# Supplied data
-*-
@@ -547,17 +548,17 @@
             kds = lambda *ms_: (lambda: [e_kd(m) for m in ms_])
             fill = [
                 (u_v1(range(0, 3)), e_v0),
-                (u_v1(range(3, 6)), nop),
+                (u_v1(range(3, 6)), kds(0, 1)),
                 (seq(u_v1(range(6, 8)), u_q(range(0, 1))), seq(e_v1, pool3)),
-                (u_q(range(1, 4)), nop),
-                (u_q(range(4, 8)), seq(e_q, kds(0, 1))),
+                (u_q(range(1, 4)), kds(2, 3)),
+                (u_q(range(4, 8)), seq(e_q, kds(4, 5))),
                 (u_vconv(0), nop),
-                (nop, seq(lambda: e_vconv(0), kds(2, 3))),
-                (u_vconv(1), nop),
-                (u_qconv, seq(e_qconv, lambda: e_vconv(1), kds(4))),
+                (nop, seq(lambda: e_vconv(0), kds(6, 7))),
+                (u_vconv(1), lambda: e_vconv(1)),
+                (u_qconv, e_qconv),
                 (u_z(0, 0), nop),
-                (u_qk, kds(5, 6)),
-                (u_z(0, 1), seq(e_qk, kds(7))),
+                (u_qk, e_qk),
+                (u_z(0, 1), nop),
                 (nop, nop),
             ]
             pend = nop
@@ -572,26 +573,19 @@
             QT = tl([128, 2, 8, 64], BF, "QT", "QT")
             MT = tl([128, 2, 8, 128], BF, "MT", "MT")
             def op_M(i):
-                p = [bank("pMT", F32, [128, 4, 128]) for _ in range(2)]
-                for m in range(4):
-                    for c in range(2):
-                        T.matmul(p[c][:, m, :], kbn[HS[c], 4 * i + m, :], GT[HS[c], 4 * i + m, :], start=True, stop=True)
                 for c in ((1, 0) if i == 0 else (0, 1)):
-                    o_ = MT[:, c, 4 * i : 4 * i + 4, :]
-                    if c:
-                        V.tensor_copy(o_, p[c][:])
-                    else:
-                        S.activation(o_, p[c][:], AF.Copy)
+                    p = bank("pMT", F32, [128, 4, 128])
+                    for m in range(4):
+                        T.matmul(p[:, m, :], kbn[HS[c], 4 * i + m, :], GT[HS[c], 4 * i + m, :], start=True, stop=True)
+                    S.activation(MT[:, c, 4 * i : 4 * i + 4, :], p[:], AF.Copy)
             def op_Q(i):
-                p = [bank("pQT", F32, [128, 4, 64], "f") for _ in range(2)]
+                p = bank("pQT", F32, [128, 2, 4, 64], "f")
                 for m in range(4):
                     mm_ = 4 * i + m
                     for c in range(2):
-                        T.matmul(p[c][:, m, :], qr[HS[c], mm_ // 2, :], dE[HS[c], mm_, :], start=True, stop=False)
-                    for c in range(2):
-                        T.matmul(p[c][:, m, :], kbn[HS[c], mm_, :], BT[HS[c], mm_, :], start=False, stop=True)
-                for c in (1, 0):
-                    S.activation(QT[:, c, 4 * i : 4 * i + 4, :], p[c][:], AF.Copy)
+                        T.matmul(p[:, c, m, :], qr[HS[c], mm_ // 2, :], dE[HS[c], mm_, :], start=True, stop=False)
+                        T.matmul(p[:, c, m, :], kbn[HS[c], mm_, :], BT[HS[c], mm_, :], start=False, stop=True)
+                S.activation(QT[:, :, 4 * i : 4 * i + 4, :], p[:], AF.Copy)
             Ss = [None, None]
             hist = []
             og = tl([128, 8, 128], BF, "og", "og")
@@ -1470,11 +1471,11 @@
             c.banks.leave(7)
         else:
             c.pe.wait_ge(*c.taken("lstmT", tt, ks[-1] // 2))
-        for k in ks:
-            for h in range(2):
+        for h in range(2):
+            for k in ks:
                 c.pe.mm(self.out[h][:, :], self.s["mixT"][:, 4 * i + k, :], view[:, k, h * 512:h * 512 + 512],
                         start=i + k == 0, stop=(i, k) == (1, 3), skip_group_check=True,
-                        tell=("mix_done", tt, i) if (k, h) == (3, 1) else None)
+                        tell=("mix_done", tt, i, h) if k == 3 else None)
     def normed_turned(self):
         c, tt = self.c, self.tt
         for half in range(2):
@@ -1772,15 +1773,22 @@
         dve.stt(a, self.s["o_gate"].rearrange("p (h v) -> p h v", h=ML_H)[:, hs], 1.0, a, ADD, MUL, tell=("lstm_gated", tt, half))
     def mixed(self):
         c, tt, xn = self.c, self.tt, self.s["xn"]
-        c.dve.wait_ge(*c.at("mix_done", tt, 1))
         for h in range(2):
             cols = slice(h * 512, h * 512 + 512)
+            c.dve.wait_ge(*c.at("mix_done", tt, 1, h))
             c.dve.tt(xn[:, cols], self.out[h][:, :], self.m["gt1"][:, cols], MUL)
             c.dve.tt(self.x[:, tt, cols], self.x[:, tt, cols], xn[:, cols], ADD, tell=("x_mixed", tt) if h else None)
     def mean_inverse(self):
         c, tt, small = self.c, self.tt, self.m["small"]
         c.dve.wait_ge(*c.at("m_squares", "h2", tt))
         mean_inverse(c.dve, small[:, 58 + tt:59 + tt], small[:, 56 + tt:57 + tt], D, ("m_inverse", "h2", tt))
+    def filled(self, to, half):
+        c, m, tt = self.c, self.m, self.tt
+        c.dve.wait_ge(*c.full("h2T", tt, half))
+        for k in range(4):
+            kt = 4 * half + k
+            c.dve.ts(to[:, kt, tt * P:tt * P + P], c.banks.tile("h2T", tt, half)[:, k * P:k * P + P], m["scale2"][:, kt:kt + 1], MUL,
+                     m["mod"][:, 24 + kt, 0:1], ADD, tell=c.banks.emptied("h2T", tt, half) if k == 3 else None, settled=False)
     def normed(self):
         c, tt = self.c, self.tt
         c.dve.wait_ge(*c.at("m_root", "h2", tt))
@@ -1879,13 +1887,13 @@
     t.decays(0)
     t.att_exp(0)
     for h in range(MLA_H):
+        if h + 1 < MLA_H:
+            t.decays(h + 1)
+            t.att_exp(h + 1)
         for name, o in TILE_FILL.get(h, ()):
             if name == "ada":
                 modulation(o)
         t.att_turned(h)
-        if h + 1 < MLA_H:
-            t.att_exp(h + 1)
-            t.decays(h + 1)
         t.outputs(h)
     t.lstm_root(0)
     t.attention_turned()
-*-
Down to the last line, copy the entries above exactly.

# Your solution
@@ -547,17 +548,17 @@
             kds = lambda *ms_: (lambda: [e_kd(m) for m in ms_])
             fill = [
                 (u_v1(range(0, 3)), e_v0),
-                (u_v1(range(3, 6)), nop),
+                (u_v1(range(3, 6)), kds(0, 1)),
                 (seq(u_v1(range(6, 8)), u_q(range(0, 1))), seq(e_v1, pool3)),
-                (u_q(range(1, 4)), nop),
-                (u_q(range(4, 8)), seq(e_q, kds(0, 1))),
+                (u_q(range(1, 4)), kds(2, 3)),
+                (u_q(range(4, 8)), seq(e_q, kds(4, 5))),
                 (u_vconv(0), nop),
-                (nop, seq(lambda: e_vconv(0), kds(2, 3))),
-                (u_vconv(1), nop),
-                (u_qconv, seq(e_qconv, lambda: e_vconv(1), kds(4))),
+                (nop, seq(lambda: e_vconv(0), kds(6, 7))),
+                (u_vconv(1), lambda: e_vconv(1)),
+                (u_qconv, e_qconv),
                 (u_z(0, 0), nop),
-                (u_qk, kds(5, 6)),
-                (u_z(0, 1), seq(e_qk, kds(7))),
+                (u_qk, e_qk),
+                (u_z(0, 1), nop),
                 (nop, nop),
             ]
             pend = nop
@@ -572,26 +573,19 @@
             QT = tl([128, 2, 8, 64], BF, "QT", "QT")
             MT = tl([128, 2, 8, 128], BF, "MT", "MT")
             def op_M(i):
-                p = [bank("pMT", F32, [128, 4, 128]) for _ in range(2)]
-                for m in range(4):
-                    for c in range(2):
-                        T.matmul(p[c][:, m, :], kbn[HS[c], 4 * i + m, :], GT[HS[c], 4 * i + m, :], start=True, stop=True)
                 for c in ((1, 0) if i == 0 else (0, 1)):
-                    o_ = MT[:, c, 4 * i : 4 * i + 4, :]
-                    if c:
-                        V.tensor_copy(o_, p[c][:])
-                    else:
-                        S.activation(o_, p[c][:], AF.Copy)
+                    p = bank("pMT", F32, [128, 4, 128])
+                    for m in range(4):
+                        T.matmul(p[:, m, :], kbn[HS[c], 4 * i + m, :], GT[HS[c], 4 * i + m, :], start=True, stop=True)
+                    S.activation(MT[:, c, 4 * i : 4 * i + 4, :], p[:], AF.Copy)
             def op_Q(i):
-                p = [bank("pQT", F32, [128, 4, 64], "f") for _ in range(2)]
+                p = bank("pQT", F32, [128, 2, 4, 64], "f")
                 for m in range(4):
                     mm_ = 4 * i + m
                     for c in range(2):
-                        T.matmul(p[c][:, m, :], qr[HS[c], mm_ // 2, :], dE[HS[c], mm_, :], start=True, stop=False)
-                    for c in range(2):
-                        T.matmul(p[c][:, m, :], kbn[HS[c], mm_, :], BT[HS[c], mm_, :], start=False, stop=True)
-                for c in (1, 0):
-                    S.activation(QT[:, c, 4 * i : 4 * i + 4, :], p[c][:], AF.Copy)
+                        T.matmul(p[:, c, m, :], qr[HS[c], mm_ // 2, :], dE[HS[c], mm_, :], start=True, stop=False)
+                        T.matmul(p[:, c, m, :], kbn[HS[c], mm_, :], BT[HS[c], mm_, :], start=False, stop=True)
+                S.activation(QT[:, :, 4 * i : 4 * i + 4, :], p[:], AF.Copy)
             Ss = [None, None]
             hist = []
             og = tl([128, 8, 128], BF, "og", "og")
@@ -1470,11 +1471,11 @@
             c.banks.leave(7)
         else:
             c.pe.wait_ge(*c.taken("lstmT", tt, ks[-1] // 2))
-        for k in ks:
-            for h in range(2):
+        for h in range(2):
+            for k in ks:
                 c.pe.mm(self.out[h][:, :], self.s["mixT"][:, 4 * i + k, :], view[:, k, h * 512:h * 512 + 512],
                         start=i + k == 0, stop=(i, k) == (1, 3), skip_group_check=True,
-                        tell=("mix_done", tt, i) if (k, h) == (3, 1) else None)
+                        tell=("mix_done", tt, i, h) if k == 3 else None)
     def normed_turned(self):
         c, tt = self.c, self.tt
         for half in range(2):
@@ -1772,15 +1773,22 @@
         dve.stt(a, self.s["o_gate"].rearrange("p (h v) -> p h v", h=ML_H)[:, hs], 1.0, a, ADD, MUL, tell=("lstm_gated", tt, half))
     def mixed(self):
         c, tt, xn = self.c, self.tt, self.s["xn"]
-        c.dve.wait_ge(*c.at("mix_done", tt, 1))
         for h in range(2):
             cols = slice(h * 512, h * 512 + 512)
+            c.dve.wait_ge(*c.at("mix_done", tt, 1, h))
             c.dve.tt(xn[:, cols], self.out[h][:, :], self.m["gt1"][:, cols], MUL)
             c.dve.tt(self.x[:, tt, cols], self.x[:, tt, cols], xn[:, cols], ADD, tell=("x_mixed", tt) if h else None)
     def mean_inverse(self):
         c, tt, small = self.c, self.tt, self.m["small"]
         c.dve.wait_ge(*c.at("m_squares", "h2", tt))
         mean_inverse(c.dve, small[:, 58 + tt:59 + tt], small[:, 56 + tt:57 + tt], D, ("m_inverse", "h2", tt))
+    def filled(self, to, half):
+        c, m, tt = self.c, self.m, self.tt
+        c.dve.wait_ge(*c.full("h2T", tt, half))
+        for k in range(4):
+            kt = 4 * half + k
+            c.dve.ts(to[:, kt, tt * P:tt * P + P], c.banks.tile("h2T", tt, half)[:, k * P:k * P + P], m["scale2"][:, kt:kt + 1], MUL,
+                     m["mod"][:, 24 + kt, 0:1], ADD, tell=c.banks.emptied("h2T", tt, half) if k == 3 else None, settled=False)
     def normed(self):
         c, tt = self.c, self.tt
         c.dve.wait_ge(*c.at("m_root", "h2", tt))
@@ -1879,13 +1887,13 @@
     t.decays(0)
     t.att_exp(0)
     for h in range(MLA_H):
+        if h + 1 < MLA_H:
+            t.decays(h + 1)
+            t.att_exp(h + 1)
         for name, o in TILE_FILL.get(h, ()):
             if name == "ada":
                 modulation(o)
         t.att_turned(h)
-        if h + 1 < MLA_H:
-            t.att_exp(h + 1)
-            t.decays(h + 1)
         t.outputs(h)
     t.lstm_root(0)
     t.attention_turned()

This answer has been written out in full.